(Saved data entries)
▼▼▼
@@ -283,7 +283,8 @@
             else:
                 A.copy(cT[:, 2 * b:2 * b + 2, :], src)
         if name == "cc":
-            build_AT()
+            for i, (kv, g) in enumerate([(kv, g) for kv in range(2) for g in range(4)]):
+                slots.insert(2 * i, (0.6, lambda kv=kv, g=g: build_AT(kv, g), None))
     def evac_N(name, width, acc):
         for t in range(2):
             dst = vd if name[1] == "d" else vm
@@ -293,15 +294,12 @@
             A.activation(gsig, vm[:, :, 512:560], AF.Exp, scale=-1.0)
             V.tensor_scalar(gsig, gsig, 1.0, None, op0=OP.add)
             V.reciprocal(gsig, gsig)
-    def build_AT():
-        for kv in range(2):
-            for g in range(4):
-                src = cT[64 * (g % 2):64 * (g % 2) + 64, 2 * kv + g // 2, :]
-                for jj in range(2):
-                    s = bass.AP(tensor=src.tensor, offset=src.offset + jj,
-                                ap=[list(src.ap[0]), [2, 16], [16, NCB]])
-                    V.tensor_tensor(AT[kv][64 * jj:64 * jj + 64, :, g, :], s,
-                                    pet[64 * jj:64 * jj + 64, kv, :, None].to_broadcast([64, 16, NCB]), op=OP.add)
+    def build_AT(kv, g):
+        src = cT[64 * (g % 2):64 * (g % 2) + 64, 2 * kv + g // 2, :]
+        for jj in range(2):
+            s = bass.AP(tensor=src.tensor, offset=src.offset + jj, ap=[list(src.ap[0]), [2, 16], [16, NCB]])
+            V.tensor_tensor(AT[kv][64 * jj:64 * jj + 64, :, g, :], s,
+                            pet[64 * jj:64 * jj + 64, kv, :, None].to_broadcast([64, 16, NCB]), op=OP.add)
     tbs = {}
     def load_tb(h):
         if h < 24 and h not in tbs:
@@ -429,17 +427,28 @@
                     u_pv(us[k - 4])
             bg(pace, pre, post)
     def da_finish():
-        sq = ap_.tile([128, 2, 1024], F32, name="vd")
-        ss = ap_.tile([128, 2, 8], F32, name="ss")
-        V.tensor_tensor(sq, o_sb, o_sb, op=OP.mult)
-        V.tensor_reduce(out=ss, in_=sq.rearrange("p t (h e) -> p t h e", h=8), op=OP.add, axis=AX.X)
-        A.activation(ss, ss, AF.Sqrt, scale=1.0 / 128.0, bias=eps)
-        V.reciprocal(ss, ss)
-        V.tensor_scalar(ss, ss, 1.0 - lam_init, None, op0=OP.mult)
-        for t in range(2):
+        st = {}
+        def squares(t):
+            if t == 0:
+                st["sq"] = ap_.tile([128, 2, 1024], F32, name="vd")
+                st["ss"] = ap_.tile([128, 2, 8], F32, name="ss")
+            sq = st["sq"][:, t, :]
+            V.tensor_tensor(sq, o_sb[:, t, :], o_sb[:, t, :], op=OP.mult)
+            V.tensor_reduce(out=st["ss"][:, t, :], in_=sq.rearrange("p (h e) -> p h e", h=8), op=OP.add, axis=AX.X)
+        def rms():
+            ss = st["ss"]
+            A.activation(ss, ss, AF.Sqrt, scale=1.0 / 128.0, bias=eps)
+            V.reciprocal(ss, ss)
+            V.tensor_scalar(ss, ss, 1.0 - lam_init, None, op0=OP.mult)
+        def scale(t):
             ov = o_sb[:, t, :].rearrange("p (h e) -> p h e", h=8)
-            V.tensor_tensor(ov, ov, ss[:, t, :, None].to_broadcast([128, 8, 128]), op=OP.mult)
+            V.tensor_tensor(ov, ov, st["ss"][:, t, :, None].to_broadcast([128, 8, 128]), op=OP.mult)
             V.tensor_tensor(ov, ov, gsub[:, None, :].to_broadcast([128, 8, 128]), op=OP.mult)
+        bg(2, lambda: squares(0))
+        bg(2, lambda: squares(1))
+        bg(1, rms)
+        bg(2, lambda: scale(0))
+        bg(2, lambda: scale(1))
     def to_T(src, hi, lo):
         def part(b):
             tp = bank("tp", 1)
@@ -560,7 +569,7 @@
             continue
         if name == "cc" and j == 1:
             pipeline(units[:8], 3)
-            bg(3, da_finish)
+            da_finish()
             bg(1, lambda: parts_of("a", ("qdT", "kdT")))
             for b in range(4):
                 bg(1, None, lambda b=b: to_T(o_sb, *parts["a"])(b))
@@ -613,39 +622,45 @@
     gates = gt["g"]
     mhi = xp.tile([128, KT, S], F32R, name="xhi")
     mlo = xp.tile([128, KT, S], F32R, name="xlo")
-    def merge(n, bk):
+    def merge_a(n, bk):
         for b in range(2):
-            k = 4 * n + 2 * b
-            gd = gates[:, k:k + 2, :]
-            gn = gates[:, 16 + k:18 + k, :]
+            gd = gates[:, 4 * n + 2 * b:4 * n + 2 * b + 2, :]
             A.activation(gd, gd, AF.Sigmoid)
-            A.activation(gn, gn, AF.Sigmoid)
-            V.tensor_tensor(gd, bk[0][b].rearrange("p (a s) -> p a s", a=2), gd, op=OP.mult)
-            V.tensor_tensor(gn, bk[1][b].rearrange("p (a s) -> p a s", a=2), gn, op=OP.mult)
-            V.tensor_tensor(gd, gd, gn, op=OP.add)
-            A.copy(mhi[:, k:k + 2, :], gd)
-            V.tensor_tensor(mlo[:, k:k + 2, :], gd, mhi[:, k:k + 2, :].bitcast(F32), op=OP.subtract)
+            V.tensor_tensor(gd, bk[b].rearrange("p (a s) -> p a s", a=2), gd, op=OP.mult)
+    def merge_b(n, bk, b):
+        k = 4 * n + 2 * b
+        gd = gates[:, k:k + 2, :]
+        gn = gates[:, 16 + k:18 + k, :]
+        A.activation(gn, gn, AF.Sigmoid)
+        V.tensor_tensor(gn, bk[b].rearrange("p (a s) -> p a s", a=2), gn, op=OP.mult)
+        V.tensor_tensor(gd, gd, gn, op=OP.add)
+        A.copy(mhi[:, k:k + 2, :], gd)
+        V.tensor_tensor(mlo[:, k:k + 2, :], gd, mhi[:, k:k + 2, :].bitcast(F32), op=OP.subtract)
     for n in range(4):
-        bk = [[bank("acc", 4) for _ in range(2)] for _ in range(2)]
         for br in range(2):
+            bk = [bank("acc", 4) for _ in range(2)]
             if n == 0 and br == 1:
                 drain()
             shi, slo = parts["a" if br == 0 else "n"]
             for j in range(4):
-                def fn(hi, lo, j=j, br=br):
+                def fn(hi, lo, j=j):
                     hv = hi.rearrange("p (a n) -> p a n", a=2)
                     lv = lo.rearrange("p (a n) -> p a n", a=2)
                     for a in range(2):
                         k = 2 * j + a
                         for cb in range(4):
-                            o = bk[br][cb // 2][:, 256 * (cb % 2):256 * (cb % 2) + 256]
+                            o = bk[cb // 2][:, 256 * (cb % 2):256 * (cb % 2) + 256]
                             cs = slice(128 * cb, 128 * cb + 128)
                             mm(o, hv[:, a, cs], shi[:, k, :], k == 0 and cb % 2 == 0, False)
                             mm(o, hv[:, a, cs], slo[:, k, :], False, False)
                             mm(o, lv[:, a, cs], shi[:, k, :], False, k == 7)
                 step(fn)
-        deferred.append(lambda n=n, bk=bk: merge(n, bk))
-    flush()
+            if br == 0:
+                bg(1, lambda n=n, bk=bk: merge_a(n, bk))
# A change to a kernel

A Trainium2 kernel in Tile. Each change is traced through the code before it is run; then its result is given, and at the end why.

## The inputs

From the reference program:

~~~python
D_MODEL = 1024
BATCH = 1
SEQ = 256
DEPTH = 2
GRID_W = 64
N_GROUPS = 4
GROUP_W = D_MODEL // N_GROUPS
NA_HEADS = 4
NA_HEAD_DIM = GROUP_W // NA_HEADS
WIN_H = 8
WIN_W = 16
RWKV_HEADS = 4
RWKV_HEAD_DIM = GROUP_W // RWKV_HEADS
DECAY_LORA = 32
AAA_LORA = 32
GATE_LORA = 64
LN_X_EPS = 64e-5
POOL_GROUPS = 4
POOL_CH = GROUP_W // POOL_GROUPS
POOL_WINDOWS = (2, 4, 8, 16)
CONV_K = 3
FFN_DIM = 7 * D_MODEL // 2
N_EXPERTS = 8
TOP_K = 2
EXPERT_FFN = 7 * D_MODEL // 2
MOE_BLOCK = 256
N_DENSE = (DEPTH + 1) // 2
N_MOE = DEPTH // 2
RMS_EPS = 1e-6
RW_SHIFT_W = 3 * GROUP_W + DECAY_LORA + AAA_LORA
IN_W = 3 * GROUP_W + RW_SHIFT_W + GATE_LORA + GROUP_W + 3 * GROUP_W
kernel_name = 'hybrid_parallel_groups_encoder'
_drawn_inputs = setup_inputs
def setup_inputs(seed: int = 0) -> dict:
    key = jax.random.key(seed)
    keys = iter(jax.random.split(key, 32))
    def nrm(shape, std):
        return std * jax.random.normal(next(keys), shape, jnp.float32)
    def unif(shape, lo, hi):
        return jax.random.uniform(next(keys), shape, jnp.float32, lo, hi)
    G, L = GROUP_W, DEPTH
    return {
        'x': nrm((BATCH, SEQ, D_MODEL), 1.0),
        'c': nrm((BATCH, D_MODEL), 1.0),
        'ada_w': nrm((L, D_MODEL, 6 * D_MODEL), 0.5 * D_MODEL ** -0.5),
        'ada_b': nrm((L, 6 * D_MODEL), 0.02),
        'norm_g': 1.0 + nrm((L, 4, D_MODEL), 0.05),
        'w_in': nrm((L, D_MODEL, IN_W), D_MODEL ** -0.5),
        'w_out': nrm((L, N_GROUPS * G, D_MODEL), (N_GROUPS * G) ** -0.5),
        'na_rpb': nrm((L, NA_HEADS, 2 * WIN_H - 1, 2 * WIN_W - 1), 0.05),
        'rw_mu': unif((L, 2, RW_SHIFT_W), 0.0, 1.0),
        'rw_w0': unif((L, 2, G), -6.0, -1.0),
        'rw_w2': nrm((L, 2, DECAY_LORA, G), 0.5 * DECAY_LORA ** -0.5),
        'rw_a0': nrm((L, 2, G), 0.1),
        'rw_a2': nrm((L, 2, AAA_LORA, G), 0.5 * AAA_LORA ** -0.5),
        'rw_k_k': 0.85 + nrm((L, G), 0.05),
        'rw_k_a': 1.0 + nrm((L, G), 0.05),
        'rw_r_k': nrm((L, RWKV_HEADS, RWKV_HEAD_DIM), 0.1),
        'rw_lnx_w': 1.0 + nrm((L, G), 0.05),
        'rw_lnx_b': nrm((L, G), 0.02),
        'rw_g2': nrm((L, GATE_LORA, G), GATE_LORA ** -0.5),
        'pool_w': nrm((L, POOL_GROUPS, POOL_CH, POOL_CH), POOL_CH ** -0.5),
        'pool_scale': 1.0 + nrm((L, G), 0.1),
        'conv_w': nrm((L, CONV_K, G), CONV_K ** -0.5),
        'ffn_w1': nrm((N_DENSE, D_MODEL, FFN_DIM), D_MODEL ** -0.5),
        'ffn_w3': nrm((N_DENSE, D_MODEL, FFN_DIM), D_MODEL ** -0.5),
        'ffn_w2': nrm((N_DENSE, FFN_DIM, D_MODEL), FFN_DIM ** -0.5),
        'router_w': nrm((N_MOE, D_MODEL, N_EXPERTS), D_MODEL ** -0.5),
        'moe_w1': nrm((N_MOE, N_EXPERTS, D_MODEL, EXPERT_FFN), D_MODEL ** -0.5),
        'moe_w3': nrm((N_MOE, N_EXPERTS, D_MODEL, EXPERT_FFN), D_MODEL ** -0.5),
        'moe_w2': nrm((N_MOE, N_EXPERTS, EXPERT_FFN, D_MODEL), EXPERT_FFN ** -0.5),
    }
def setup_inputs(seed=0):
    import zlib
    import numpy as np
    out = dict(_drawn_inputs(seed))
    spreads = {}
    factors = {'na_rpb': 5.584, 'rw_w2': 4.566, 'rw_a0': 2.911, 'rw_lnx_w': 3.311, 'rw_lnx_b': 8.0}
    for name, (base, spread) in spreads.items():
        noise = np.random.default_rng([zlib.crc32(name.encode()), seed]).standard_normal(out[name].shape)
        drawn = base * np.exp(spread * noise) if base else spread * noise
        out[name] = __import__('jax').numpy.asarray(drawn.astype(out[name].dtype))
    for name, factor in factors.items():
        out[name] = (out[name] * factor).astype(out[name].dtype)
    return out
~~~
▲▲▲
▼▼▼
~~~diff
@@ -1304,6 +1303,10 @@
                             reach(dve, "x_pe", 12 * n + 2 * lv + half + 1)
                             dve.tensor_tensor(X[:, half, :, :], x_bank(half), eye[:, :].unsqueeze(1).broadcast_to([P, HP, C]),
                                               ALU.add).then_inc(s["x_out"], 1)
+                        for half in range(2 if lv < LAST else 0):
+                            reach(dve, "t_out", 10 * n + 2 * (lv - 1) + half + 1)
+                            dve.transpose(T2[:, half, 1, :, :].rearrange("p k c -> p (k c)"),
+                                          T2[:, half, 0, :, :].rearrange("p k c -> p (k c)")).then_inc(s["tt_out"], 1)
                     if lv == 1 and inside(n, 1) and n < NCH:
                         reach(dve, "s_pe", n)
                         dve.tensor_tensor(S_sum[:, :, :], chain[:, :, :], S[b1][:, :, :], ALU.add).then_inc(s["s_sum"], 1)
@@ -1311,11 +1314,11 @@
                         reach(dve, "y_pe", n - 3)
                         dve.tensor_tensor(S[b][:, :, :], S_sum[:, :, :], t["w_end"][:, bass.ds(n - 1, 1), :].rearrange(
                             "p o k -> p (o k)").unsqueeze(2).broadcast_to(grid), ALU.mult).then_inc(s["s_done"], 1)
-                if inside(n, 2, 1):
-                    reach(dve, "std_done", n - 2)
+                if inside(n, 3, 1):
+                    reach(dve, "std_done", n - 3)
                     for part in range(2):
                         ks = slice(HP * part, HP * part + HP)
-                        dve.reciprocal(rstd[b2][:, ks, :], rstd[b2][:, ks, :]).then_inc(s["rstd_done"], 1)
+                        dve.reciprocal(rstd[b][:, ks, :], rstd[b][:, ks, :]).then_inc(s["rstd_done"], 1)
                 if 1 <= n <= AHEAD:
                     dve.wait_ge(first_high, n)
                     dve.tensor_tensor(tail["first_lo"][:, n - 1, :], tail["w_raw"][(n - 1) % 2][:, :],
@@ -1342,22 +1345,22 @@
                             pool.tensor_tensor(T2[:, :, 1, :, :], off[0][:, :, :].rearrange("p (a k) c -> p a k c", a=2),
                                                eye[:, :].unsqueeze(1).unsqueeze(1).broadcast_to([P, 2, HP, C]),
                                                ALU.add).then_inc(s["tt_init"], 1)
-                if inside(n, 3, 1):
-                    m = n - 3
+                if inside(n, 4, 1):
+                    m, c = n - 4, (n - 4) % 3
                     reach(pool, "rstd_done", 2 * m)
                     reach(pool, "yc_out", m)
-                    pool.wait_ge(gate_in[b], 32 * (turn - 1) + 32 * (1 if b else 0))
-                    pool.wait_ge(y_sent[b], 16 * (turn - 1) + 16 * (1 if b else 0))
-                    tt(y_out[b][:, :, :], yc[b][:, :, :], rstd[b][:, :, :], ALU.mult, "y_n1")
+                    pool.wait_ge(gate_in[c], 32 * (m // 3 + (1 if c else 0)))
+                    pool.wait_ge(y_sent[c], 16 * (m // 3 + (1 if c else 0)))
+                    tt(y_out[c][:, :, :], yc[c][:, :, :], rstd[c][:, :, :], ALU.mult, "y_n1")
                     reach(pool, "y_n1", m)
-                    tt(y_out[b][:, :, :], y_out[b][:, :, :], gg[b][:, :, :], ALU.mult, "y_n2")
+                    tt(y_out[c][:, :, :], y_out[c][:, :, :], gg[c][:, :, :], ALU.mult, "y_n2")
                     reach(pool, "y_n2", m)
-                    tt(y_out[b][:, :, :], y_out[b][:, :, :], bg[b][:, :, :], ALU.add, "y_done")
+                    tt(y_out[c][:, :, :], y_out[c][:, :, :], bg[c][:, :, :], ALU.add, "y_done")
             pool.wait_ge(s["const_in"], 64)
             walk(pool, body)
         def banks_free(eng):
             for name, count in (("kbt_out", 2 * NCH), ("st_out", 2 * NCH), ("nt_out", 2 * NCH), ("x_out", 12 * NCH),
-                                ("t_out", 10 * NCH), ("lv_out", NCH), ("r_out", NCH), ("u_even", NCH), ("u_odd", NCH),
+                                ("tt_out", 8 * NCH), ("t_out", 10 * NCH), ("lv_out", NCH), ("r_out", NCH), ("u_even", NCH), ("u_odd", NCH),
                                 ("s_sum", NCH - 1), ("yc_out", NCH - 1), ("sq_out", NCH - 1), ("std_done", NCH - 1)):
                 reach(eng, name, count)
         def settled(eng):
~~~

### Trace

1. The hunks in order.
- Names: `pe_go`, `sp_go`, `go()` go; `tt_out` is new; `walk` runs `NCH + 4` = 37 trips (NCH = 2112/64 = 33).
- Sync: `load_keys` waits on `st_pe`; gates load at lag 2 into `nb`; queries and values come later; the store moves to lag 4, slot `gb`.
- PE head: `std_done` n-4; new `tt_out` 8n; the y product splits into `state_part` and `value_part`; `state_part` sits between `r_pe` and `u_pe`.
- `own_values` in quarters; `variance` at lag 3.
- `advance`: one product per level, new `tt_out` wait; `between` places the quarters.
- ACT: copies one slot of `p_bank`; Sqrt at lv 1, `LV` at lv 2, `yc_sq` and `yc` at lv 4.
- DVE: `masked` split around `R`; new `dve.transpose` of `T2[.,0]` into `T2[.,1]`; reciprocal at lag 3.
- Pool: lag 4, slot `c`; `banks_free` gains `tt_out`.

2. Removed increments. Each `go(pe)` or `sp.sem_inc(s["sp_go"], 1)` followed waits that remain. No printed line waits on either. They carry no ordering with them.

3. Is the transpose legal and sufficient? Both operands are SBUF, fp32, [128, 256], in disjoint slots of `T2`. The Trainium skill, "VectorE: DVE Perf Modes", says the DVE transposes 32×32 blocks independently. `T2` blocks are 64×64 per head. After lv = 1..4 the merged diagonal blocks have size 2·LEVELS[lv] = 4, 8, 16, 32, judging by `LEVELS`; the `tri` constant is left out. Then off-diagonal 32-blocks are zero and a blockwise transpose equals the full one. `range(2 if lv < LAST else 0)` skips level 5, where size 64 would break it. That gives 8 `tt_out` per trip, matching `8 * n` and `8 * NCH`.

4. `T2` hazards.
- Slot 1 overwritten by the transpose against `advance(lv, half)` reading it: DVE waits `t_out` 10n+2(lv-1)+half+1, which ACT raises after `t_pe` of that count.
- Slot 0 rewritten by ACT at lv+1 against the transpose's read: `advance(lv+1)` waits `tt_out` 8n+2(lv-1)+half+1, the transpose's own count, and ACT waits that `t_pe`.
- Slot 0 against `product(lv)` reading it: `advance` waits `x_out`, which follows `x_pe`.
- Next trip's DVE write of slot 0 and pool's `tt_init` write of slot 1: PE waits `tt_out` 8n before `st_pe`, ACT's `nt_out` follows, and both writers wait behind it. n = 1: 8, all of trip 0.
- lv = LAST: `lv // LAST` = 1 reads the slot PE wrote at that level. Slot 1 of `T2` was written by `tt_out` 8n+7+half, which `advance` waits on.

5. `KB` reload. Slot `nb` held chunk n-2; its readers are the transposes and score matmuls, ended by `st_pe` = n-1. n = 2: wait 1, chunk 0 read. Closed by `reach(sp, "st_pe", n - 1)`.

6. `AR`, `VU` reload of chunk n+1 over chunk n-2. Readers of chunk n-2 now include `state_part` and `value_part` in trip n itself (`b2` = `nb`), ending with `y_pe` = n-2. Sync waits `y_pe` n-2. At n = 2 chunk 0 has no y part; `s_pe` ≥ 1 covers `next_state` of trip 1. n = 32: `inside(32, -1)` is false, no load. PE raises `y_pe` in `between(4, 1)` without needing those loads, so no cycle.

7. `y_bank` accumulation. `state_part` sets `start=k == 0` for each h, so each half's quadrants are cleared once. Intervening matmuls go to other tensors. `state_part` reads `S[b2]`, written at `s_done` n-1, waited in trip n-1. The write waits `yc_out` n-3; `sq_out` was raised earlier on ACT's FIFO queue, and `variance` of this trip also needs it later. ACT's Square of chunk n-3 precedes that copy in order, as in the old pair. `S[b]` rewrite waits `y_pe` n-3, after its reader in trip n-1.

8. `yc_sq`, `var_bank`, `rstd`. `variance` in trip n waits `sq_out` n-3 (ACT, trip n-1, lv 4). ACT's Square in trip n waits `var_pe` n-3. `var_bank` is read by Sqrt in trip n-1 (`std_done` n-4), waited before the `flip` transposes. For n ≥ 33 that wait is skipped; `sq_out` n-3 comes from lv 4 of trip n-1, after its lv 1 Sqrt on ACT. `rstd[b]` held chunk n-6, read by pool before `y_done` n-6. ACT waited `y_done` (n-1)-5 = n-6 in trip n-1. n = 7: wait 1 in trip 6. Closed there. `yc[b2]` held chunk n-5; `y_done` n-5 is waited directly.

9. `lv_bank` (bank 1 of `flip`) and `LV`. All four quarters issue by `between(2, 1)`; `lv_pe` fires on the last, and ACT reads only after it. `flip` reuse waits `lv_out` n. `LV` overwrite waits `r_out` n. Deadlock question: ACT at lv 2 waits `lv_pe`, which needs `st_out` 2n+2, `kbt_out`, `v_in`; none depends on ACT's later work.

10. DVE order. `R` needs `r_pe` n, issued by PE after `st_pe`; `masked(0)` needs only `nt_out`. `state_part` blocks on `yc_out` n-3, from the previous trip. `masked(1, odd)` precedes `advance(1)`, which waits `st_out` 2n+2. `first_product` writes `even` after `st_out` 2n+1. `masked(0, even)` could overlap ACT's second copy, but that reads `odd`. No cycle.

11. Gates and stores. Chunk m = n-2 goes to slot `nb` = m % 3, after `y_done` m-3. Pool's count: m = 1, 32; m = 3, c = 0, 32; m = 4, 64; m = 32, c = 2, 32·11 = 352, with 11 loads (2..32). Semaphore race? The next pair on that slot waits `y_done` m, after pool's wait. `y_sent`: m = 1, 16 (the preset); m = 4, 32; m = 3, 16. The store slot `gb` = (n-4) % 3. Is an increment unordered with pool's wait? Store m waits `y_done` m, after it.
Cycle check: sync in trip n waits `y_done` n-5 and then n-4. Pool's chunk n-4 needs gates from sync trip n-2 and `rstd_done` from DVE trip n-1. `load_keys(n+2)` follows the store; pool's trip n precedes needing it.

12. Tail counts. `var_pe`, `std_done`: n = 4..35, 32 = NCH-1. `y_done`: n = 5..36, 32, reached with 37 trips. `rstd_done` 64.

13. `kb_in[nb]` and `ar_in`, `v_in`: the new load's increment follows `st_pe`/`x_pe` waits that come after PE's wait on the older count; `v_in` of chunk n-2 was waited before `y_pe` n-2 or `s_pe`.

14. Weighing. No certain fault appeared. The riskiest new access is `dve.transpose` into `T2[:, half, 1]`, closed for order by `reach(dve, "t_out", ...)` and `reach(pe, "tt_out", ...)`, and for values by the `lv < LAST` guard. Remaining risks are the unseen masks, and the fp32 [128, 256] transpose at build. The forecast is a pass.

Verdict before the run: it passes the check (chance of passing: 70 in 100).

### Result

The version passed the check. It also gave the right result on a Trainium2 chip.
▲▲▲
## TRY IT:
Show the lines of the records that include the string "raises".

## SOLVED PROBLEM:
- Slot 1 overwritten by the transpose against `advance(lv, half)` reading it: DVE waits `t_out` 10n+2(lv-1)+half+1, which ACT raises after `t_pe` of that count.
6. `AR`, `VU` reload of chunk n+1 over chunk n-2. Readers of chunk n-2 now include `state_part` and `value_part` in trip n itself (`b2` = `nb`), ending with `y_pe` = n-2. Sync waits `y_pe` n-2. At n = 2 chunk 0 has no y part; `s_pe` ≥ 1 covers `next_state` of trip 1. n = 32: `inside(32, -1)` is false, no load. PE raises `y_pe` in `between(4, 1)` without needing those loads, so no cycle.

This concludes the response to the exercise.